[RECORDS SUPPLIED]
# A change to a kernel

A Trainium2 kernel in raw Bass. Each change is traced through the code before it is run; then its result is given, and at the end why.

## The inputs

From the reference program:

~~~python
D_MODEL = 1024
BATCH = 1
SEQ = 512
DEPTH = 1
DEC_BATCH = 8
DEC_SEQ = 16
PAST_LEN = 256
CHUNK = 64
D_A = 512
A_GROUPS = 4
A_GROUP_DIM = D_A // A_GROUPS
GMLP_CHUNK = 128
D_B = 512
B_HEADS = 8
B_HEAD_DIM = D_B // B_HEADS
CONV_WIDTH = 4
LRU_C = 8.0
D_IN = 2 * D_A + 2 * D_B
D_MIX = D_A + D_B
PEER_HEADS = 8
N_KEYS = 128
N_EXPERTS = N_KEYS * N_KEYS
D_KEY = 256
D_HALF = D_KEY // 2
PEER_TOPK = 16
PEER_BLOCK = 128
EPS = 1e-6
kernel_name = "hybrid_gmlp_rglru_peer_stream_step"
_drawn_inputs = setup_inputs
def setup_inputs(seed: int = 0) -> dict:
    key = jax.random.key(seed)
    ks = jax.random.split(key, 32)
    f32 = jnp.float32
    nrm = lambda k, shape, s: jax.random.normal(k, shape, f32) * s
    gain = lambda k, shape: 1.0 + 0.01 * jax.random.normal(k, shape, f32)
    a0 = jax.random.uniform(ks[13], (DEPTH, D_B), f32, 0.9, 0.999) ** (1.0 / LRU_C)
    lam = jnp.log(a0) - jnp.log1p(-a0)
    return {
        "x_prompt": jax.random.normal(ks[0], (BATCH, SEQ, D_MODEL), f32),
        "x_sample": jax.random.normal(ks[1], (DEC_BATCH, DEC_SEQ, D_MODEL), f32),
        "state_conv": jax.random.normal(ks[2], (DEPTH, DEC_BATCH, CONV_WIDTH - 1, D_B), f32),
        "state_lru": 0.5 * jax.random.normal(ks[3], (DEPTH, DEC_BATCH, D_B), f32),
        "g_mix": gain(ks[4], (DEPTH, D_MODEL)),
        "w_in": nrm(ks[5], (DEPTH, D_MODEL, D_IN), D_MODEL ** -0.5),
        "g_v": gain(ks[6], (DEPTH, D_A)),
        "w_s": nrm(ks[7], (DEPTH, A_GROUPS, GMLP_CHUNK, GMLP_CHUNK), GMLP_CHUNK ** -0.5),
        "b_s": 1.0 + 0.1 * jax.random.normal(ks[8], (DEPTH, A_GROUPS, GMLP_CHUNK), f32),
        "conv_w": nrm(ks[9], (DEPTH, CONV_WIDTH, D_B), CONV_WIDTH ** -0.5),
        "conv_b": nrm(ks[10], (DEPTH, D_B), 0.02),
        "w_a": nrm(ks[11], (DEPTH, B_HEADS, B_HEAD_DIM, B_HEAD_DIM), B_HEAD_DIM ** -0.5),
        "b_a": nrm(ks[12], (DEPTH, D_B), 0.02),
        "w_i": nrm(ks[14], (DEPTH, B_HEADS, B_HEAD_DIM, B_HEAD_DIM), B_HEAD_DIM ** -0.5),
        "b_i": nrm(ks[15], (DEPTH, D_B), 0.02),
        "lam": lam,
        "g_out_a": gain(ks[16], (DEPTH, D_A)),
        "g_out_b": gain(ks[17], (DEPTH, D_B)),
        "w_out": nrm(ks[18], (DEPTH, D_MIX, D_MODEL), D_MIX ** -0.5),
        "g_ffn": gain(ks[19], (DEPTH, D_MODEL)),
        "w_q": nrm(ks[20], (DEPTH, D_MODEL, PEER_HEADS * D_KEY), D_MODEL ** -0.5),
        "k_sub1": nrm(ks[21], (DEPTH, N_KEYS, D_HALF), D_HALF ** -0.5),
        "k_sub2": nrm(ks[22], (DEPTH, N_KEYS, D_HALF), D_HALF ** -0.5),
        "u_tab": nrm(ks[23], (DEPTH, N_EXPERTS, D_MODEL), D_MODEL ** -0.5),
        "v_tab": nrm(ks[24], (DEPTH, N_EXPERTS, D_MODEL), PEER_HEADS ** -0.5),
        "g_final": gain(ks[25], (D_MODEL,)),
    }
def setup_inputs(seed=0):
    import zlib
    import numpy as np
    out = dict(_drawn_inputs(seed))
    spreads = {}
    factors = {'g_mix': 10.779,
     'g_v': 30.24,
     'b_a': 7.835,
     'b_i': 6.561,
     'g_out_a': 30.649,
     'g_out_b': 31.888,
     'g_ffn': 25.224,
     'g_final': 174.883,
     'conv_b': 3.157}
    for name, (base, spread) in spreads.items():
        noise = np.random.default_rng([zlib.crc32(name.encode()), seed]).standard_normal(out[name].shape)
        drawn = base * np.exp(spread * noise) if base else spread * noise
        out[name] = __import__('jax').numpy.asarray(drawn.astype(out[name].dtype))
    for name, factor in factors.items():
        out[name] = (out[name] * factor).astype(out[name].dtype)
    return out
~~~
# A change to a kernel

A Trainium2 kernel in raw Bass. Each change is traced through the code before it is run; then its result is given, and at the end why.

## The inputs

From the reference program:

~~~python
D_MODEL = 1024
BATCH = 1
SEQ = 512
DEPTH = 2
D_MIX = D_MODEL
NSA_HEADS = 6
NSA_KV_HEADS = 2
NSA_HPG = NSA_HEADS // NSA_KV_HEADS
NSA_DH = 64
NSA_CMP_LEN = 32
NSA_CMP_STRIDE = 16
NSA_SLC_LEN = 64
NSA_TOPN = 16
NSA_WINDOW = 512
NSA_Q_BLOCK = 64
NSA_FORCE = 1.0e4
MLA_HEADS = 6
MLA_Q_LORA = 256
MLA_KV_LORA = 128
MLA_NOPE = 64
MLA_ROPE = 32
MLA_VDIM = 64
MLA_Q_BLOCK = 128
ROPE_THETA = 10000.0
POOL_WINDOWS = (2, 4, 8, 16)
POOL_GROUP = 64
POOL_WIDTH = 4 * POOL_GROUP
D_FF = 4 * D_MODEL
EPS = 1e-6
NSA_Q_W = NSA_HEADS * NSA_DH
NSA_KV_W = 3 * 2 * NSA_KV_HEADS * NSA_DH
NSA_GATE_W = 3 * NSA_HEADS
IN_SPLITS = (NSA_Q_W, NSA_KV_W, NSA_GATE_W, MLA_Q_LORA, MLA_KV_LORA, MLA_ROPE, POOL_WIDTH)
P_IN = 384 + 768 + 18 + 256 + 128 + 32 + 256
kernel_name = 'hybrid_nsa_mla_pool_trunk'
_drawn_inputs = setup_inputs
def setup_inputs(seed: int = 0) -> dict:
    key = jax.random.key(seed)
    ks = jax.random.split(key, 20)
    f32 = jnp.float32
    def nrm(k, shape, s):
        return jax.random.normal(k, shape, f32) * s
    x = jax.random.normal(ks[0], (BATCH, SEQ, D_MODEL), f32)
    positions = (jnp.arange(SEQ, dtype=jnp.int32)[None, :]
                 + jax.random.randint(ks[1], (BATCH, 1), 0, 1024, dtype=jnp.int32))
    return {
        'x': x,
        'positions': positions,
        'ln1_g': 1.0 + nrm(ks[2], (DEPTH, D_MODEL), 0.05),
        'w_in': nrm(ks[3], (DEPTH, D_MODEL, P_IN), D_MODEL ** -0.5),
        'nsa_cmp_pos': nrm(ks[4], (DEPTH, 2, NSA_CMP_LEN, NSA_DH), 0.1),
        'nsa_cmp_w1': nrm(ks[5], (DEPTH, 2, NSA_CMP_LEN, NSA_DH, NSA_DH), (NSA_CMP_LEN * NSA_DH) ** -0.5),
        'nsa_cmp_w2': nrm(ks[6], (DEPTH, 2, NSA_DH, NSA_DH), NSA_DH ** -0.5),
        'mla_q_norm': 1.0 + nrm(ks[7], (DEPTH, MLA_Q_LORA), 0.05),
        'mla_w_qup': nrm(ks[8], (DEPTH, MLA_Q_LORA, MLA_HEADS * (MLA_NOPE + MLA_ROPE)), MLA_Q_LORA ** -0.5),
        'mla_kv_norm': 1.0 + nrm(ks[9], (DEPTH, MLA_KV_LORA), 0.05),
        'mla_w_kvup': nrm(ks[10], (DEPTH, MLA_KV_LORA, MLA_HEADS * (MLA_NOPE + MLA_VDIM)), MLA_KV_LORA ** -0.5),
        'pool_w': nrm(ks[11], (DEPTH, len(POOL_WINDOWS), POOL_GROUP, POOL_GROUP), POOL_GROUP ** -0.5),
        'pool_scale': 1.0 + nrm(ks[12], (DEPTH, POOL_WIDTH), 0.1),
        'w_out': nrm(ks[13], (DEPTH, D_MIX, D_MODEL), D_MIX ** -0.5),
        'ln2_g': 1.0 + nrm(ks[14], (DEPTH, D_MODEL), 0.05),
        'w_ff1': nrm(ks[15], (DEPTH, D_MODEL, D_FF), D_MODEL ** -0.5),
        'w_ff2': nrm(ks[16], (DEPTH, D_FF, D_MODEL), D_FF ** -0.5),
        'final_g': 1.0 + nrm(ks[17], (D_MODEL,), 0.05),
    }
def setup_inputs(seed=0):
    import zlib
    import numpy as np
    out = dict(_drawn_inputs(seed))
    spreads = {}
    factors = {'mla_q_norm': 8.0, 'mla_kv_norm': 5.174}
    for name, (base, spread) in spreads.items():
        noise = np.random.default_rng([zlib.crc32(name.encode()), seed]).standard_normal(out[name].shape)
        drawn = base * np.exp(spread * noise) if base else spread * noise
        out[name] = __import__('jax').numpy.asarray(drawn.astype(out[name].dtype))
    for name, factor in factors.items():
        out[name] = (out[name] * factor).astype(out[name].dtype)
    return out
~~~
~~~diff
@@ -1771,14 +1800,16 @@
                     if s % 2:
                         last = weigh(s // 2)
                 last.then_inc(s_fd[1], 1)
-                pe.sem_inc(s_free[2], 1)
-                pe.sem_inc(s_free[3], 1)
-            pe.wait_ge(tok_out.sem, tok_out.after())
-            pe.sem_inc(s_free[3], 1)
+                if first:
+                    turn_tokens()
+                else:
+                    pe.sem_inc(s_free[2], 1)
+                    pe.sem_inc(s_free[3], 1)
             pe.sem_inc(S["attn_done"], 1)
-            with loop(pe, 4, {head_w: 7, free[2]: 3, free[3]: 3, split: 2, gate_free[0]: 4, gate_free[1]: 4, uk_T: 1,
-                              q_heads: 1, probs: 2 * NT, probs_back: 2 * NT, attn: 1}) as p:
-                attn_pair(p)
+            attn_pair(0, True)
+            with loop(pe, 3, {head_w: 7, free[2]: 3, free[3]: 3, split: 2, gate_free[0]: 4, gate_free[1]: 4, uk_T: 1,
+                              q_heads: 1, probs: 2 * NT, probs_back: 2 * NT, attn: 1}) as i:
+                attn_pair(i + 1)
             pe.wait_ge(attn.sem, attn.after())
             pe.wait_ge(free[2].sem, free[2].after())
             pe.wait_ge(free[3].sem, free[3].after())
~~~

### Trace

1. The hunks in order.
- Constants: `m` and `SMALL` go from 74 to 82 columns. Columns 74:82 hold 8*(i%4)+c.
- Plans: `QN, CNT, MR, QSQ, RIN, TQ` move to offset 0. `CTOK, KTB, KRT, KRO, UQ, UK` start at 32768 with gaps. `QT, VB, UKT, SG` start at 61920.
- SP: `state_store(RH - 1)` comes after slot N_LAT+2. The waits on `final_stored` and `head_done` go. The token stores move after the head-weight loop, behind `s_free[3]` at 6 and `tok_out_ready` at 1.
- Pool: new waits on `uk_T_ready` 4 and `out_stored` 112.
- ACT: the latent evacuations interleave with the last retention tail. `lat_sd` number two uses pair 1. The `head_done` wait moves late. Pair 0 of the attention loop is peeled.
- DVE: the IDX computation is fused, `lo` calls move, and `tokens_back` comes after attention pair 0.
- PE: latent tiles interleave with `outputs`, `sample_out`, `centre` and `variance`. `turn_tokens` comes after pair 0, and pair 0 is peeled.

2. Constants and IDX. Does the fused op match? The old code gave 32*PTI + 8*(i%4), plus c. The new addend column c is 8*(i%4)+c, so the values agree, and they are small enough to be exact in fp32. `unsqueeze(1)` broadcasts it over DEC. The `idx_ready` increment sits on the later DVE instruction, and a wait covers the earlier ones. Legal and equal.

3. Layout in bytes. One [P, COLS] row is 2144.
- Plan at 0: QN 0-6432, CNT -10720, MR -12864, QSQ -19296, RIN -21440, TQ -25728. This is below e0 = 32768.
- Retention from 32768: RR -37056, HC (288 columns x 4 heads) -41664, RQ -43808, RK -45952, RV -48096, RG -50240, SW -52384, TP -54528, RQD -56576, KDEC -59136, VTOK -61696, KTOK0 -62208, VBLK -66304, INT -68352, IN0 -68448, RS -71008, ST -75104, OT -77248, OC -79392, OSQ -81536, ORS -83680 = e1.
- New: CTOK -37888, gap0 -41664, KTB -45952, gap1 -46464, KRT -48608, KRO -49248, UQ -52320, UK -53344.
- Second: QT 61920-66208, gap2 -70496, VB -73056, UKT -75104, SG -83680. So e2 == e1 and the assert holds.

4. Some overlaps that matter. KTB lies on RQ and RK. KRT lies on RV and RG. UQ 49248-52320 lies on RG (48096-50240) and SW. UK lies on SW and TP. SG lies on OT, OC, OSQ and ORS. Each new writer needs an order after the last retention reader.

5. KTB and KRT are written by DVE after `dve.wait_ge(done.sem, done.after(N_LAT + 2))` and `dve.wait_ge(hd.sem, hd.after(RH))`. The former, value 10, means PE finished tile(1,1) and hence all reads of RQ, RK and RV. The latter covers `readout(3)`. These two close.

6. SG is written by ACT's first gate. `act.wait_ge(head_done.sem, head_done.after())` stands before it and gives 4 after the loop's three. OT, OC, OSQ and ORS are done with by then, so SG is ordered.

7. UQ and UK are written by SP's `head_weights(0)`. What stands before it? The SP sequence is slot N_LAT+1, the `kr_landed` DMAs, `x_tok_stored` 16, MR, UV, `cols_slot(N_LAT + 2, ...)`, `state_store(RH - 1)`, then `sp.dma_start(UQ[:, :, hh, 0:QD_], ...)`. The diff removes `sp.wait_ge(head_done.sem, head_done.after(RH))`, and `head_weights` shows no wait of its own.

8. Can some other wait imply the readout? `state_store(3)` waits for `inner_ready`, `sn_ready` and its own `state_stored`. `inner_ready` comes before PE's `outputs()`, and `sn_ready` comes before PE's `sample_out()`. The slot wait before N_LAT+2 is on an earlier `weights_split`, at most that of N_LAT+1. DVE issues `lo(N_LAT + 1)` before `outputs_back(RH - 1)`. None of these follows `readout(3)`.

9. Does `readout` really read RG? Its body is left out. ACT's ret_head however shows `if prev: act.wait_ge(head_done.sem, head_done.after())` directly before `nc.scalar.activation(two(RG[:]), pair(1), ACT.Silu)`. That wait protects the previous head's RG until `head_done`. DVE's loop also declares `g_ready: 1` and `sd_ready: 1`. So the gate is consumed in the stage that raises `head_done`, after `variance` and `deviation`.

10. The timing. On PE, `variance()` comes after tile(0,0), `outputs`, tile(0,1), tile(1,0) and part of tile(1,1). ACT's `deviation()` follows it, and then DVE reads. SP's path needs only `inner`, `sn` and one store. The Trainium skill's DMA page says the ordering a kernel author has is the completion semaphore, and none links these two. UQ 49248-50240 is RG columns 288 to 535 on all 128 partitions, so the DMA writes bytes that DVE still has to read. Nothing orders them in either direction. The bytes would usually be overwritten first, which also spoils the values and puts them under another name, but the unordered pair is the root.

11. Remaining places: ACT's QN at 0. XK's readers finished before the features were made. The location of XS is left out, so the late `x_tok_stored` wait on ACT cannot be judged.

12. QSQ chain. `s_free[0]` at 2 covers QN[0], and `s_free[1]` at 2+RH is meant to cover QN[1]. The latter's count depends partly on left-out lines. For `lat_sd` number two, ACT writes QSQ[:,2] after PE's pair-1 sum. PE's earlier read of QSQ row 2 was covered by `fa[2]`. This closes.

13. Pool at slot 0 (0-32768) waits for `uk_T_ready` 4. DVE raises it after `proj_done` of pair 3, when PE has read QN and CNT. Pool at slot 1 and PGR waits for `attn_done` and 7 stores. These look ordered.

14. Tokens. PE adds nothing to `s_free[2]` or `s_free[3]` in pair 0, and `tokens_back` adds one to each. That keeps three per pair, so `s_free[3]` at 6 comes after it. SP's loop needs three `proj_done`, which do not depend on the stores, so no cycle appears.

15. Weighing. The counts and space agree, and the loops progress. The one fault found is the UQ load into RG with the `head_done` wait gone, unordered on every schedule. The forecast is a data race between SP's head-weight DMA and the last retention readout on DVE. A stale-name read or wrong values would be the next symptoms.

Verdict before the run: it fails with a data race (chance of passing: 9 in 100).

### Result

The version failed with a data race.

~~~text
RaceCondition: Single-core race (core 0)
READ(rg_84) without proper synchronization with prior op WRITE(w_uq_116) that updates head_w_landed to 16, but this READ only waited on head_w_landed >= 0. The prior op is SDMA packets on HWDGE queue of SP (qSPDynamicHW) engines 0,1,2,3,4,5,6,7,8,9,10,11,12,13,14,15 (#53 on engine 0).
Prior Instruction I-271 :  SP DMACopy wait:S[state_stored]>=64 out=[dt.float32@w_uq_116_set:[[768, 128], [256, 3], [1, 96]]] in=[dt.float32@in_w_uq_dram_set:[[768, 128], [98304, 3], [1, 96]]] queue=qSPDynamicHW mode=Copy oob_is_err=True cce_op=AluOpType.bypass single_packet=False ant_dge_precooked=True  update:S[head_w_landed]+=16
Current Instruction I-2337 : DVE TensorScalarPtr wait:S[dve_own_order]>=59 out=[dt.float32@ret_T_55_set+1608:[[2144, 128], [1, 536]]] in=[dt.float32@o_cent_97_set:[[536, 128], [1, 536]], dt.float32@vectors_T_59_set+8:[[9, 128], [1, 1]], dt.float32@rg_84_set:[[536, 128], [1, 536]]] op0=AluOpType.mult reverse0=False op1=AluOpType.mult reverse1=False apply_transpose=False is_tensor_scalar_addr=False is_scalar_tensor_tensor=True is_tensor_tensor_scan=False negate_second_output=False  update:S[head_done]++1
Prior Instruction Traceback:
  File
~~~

[TASK PROMPT] From the entries above, print the lines beginning at the one with "74:82 hold 8*(i%4)+c." and stopping after the one with "3. Layout in", exactly as written and with nothing else.

[RESULT]
- Constants: `m` and `SMALL` go from 74 to 82 columns. Columns 74:82 hold 8*(i%4)+c.
- Plans: `QN, CNT, MR, QSQ, RIN, TQ` move to offset 0. `CTOK, KTB, KRT, KRO, UQ, UK` start at 32768 with gaps. `QT, VB, UKT, SG` start at 61920.
- SP: `state_store(RH - 1)` comes after slot N_LAT+2. The waits on `final_stored` and `head_done` go. The token stores move after the head-weight loop, behind `s_free[3]` at 6 and `tok_out_ready` at 1.
- Pool: new waits on `uk_T_ready` 4 and `out_stored` 112.
- ACT: the latent evacuations interleave with the last retention tail. `lat_sd` number two uses pair 1. The `head_done` wait moves late. Pair 0 of the attention loop is peeled.
- DVE: the IDX computation is fused, `lo` calls move, and `tokens_back` comes after attention pair 0.
- PE: latent tiles interleave with `outputs`, `sample_out`, `centre` and `variance`. `turn_tokens` comes after pair 0, and pair 0 is peeled.

2. Constants and IDX. Does the fused op match? The old code gave 32*PTI + 8*(i%4), plus c. The new addend column c is 8*(i%4)+c, so the values agree, and they are small enough to be exact in fp32. `unsqueeze(1)` broadcasts it over DEC. The `idx_ready` increment sits on the later DVE instruction, and a wait covers the earlier ones. Legal and equal.

3. Layout in bytes. One [P, COLS] row is 2144.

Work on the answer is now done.